THE PROBLEM: All of the records are to be copied out exactly, with nothing left out.

MATERIAL FOR THIS EXERCISE:
***
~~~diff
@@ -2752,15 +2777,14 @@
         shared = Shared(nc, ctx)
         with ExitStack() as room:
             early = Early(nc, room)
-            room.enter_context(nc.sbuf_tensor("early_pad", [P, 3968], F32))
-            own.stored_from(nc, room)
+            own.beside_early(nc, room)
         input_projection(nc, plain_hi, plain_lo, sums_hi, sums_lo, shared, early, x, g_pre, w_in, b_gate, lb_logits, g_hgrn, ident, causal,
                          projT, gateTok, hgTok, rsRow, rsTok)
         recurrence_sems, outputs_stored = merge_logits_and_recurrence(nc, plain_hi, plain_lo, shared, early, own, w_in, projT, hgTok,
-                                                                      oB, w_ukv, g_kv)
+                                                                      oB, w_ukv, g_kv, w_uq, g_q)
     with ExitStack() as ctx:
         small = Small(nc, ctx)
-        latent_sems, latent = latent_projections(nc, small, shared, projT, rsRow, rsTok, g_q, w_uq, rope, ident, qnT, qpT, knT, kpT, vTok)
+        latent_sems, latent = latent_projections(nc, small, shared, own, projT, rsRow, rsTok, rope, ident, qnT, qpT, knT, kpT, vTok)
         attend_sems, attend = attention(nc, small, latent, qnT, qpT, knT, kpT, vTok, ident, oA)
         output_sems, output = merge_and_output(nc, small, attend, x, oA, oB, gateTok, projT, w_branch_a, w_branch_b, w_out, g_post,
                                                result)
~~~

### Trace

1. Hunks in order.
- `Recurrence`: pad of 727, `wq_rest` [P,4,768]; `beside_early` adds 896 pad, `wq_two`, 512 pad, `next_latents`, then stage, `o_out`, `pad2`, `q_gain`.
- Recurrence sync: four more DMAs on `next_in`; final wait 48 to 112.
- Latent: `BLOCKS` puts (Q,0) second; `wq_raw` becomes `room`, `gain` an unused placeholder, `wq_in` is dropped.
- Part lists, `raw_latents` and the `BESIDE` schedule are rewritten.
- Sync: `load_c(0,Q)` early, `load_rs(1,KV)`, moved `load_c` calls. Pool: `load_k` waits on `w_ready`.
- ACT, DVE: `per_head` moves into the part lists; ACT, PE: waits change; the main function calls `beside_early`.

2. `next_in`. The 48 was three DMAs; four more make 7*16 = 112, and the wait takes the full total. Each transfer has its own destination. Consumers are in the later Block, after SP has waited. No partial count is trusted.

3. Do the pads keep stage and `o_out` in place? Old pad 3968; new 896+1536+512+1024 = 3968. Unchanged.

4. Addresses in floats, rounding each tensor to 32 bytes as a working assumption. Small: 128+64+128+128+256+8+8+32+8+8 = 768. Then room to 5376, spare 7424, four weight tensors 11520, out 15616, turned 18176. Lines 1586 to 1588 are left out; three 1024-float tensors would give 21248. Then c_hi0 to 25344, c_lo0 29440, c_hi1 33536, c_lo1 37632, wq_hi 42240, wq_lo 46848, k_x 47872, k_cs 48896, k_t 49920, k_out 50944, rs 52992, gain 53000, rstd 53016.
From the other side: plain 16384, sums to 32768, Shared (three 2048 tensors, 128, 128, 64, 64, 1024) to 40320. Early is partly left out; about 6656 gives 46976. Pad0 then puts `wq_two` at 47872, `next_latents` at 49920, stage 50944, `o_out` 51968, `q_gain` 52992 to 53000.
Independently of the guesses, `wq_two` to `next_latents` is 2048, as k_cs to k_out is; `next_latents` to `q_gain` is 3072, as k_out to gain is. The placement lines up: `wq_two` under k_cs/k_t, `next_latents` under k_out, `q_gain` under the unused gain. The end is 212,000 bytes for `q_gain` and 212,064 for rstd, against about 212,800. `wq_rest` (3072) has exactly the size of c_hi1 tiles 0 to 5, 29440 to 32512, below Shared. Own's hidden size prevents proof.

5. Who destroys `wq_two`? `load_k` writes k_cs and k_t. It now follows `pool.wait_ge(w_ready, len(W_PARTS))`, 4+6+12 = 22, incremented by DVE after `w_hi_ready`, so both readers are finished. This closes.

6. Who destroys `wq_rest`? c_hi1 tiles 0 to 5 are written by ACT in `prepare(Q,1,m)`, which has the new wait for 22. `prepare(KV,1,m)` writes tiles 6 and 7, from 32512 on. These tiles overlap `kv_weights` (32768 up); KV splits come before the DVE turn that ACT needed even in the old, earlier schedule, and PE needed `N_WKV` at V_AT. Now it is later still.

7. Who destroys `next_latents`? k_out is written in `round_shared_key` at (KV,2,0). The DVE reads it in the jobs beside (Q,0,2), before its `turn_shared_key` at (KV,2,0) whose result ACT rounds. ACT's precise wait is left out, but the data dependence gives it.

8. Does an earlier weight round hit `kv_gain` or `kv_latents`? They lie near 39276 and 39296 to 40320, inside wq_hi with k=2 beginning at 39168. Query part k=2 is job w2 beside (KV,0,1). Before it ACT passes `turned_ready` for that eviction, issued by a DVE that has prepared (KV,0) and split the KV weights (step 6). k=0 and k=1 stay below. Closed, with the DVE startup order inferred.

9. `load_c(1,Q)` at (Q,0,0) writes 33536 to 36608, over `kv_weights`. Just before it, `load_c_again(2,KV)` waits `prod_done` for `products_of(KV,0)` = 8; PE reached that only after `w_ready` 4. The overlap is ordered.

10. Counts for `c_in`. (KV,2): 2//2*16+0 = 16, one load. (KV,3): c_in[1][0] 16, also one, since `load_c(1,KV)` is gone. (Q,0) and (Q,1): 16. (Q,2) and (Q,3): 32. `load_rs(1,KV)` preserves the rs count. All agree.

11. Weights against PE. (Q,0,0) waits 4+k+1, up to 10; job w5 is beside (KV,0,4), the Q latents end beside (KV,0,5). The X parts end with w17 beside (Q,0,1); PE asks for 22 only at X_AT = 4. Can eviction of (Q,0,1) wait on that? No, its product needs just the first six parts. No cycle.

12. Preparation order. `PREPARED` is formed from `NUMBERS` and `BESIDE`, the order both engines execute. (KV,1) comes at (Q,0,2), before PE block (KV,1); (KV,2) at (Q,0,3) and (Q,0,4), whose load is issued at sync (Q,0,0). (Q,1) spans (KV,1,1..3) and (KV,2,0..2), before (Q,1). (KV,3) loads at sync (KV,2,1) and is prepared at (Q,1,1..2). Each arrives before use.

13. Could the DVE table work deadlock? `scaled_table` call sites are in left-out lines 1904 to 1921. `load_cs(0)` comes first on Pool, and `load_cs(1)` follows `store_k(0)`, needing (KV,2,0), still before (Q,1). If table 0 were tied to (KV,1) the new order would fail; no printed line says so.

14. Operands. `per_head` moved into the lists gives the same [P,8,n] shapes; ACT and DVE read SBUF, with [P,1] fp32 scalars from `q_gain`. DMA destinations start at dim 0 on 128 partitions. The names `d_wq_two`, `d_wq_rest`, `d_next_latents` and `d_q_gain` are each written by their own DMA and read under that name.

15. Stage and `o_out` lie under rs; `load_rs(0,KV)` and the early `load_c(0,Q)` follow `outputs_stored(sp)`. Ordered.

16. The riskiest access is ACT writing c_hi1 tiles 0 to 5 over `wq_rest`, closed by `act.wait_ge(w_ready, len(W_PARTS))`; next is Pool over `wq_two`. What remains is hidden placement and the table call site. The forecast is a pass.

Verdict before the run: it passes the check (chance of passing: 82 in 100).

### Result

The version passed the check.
***
SOLUTION TO THIS EXERCISE:
~~~diff
@@ -2752,15 +2777,14 @@
         shared = Shared(nc, ctx)
         with ExitStack() as room:
             early = Early(nc, room)
-            room.enter_context(nc.sbuf_tensor("early_pad", [P, 3968], F32))
-            own.stored_from(nc, room)
+            own.beside_early(nc, room)
         input_projection(nc, plain_hi, plain_lo, sums_hi, sums_lo, shared, early, x, g_pre, w_in, b_gate, lb_logits, g_hgrn, ident, causal,
                          projT, gateTok, hgTok, rsRow, rsTok)
         recurrence_sems, outputs_stored = merge_logits_and_recurrence(nc, plain_hi, plain_lo, shared, early, own, w_in, projT, hgTok,
-                                                                      oB, w_ukv, g_kv)
+                                                                      oB, w_ukv, g_kv, w_uq, g_q)
     with ExitStack() as ctx:
         small = Small(nc, ctx)
-        latent_sems, latent = latent_projections(nc, small, shared, projT, rsRow, rsTok, g_q, w_uq, rope, ident, qnT, qpT, knT, kpT, vTok)
+        latent_sems, latent = latent_projections(nc, small, shared, own, projT, rsRow, rsTok, rope, ident, qnT, qpT, knT, kpT, vTok)
         attend_sems, attend = attention(nc, small, latent, qnT, qpT, knT, kpT, vTok, ident, oA)
         output_sems, output = merge_and_output(nc, small, attend, x, oA, oB, gateTok, projT, w_branch_a, w_branch_b, w_out, g_post,
                                                result)
~~~

### Trace

1. Hunks in order.
- `Recurrence`: pad of 727, `wq_rest` [P,4,768]; `beside_early` adds 896 pad, `wq_two`, 512 pad, `next_latents`, then stage, `o_out`, `pad2`, `q_gain`.
- Recurrence sync: four more DMAs on `next_in`; final wait 48 to 112.
- Latent: `BLOCKS` puts (Q,0) second; `wq_raw` becomes `room`, `gain` an unused placeholder, `wq_in` is dropped.
- Part lists, `raw_latents` and the `BESIDE` schedule are rewritten.
- Sync: `load_c(0,Q)` early, `load_rs(1,KV)`, moved `load_c` calls. Pool: `load_k` waits on `w_ready`.
- ACT, DVE: `per_head` moves into the part lists; ACT, PE: waits change; the main function calls `beside_early`.

2. `next_in`. The 48 was three DMAs; four more make 7*16 = 112, and the wait takes the full total. Each transfer has its own destination. Consumers are in the later Block, after SP has waited. No partial count is trusted.

3. Do the pads keep stage and `o_out` in place? Old pad 3968; new 896+1536+512+1024 = 3968. Unchanged.

4. Addresses in floats, rounding each tensor to 32 bytes as a working assumption. Small: 128+64+128+128+256+8+8+32+8+8 = 768. Then room to 5376, spare 7424, four weight tensors 11520, out 15616, turned 18176. Lines 1586 to 1588 are left out; three 1024-float tensors would give 21248. Then c_hi0 to 25344, c_lo0 29440, c_hi1 33536, c_lo1 37632, wq_hi 42240, wq_lo 46848, k_x 47872, k_cs 48896, k_t 49920, k_out 50944, rs 52992, gain 53000, rstd 53016.
From the other side: plain 16384, sums to 32768, Shared (three 2048 tensors, 128, 128, 64, 64, 1024) to 40320. Early is partly left out; about 6656 gives 46976. Pad0 then puts `wq_two` at 47872, `next_latents` at 49920, stage 50944, `o_out` 51968, `q_gain` 52992 to 53000.
Independently of the guesses, `wq_two` to `next_latents` is 2048, as k_cs to k_out is; `next_latents` to `q_gain` is 3072, as k_out to gain is. The placement lines up: `wq_two` under k_cs/k_t, `next_latents` under k_out, `q_gain` under the unused gain. The end is 212,000 bytes for `q_gain` and 212,064 for rstd, against about 212,800. `wq_rest` (3072) has exactly the size of c_hi1 tiles 0 to 5, 29440 to 32512, below Shared. Own's hidden size prevents proof.

5. Who destroys `wq_two`? `load_k` writes k_cs and k_t. It now follows `pool.wait_ge(w_ready, len(W_PARTS))`, 4+6+12 = 22, incremented by DVE after `w_hi_ready`, so both readers are finished. This closes.

6. Who destroys `wq_rest`? c_hi1 tiles 0 to 5 are written by ACT in `prepare(Q,1,m)`, which has the new wait for 22. `prepare(KV,1,m)` writes tiles 6 and 7, from 32512 on. These tiles overlap `kv_weights` (32768 up); KV splits come before the DVE turn that ACT needed even in the old, earlier schedule, and PE needed `N_WKV` at V_AT. Now it is later still.

7. Who destroys `next_latents`? k_out is written in `round_shared_key` at (KV,2,0). The DVE reads it in the jobs beside (Q,0,2), before its `turn_shared_key` at (KV,2,0) whose result ACT rounds. ACT's precise wait is left out, but the data dependence gives it.

8. Does an earlier weight round hit `kv_gain` or `kv_latents`? They lie near 39276 and 39296 to 40320, inside wq_hi with k=2 beginning at 39168. Query part k=2 is job w2 beside (KV,0,1). Before it ACT passes `turned_ready` for that eviction, issued by a DVE that has prepared (KV,0) and split the KV weights (step 6). k=0 and k=1 stay below. Closed, with the DVE startup order inferred.

9. `load_c(1,Q)` at (Q,0,0) writes 33536 to 36608, over `kv_weights`. Just before it, `load_c_again(2,KV)` waits `prod_done` for `products_of(KV,0)` = 8; PE reached that only after `w_ready` 4. The overlap is ordered.

10. Counts for `c_in`. (KV,2): 2//2*16+0 = 16, one load. (KV,3): c_in[1][0] 16, also one, since `load_c(1,KV)` is gone. (Q,0) and (Q,1): 16. (Q,2) and (Q,3): 32. `load_rs(1,KV)` preserves the rs count. All agree.

11. Weights against PE. (Q,0,0) waits 4+k+1, up to 10; job w5 is beside (KV,0,4), the Q latents end beside (KV,0,5). The X parts end with w17 beside (Q,0,1); PE asks for 22 only at X_AT = 4. Can eviction of (Q,0,1) wait on that? No, its product needs just the first six parts. No cycle.

12. Preparation order. `PREPARED` is formed from `NUMBERS` and `BESIDE`, the order both engines execute. (KV,1) comes at (Q,0,2), before PE block (KV,1); (KV,2) at (Q,0,3) and (Q,0,4), whose load is issued at sync (Q,0,0). (Q,1) spans (KV,1,1..3) and (KV,2,0..2), before (Q,1). (KV,3) loads at sync (KV,2,1) and is prepared at (Q,1,1..2). Each arrives before use.

13. Could the DVE table work deadlock? `scaled_table` call sites are in left-out lines 1904 to 1921. `load_cs(0)` comes first on Pool, and `load_cs(1)` follows `store_k(0)`, needing (KV,2,0), still before (Q,1). If table 0 were tied to (KV,1) the new order would fail; no printed line says so.

14. Operands. `per_head` moved into the lists gives the same [P,8,n] shapes; ACT and DVE read SBUF, with [P,1] fp32 scalars from `q_gain`. DMA destinations start at dim 0 on 128 partitions. The names `d_wq_two`, `d_wq_rest`, `d_next_latents` and `d_q_gain` are each written by their own DMA and read under that name.

15. Stage and `o_out` lie under rs; `load_rs(0,KV)` and the early `load_c(0,Q)` follow `outputs_stored(sp)`. Ordered.

16. The riskiest access is ACT writing c_hi1 tiles 0 to 5 over `wq_rest`, closed by `act.wait_ge(w_ready, len(W_PARTS))`; next is Pool over `wq_two`. What remains is hidden placement and the table call site. The forecast is a pass.

Verdict before the run: it passes the check (chance of passing: 82 in 100).

### Result

The version passed the check.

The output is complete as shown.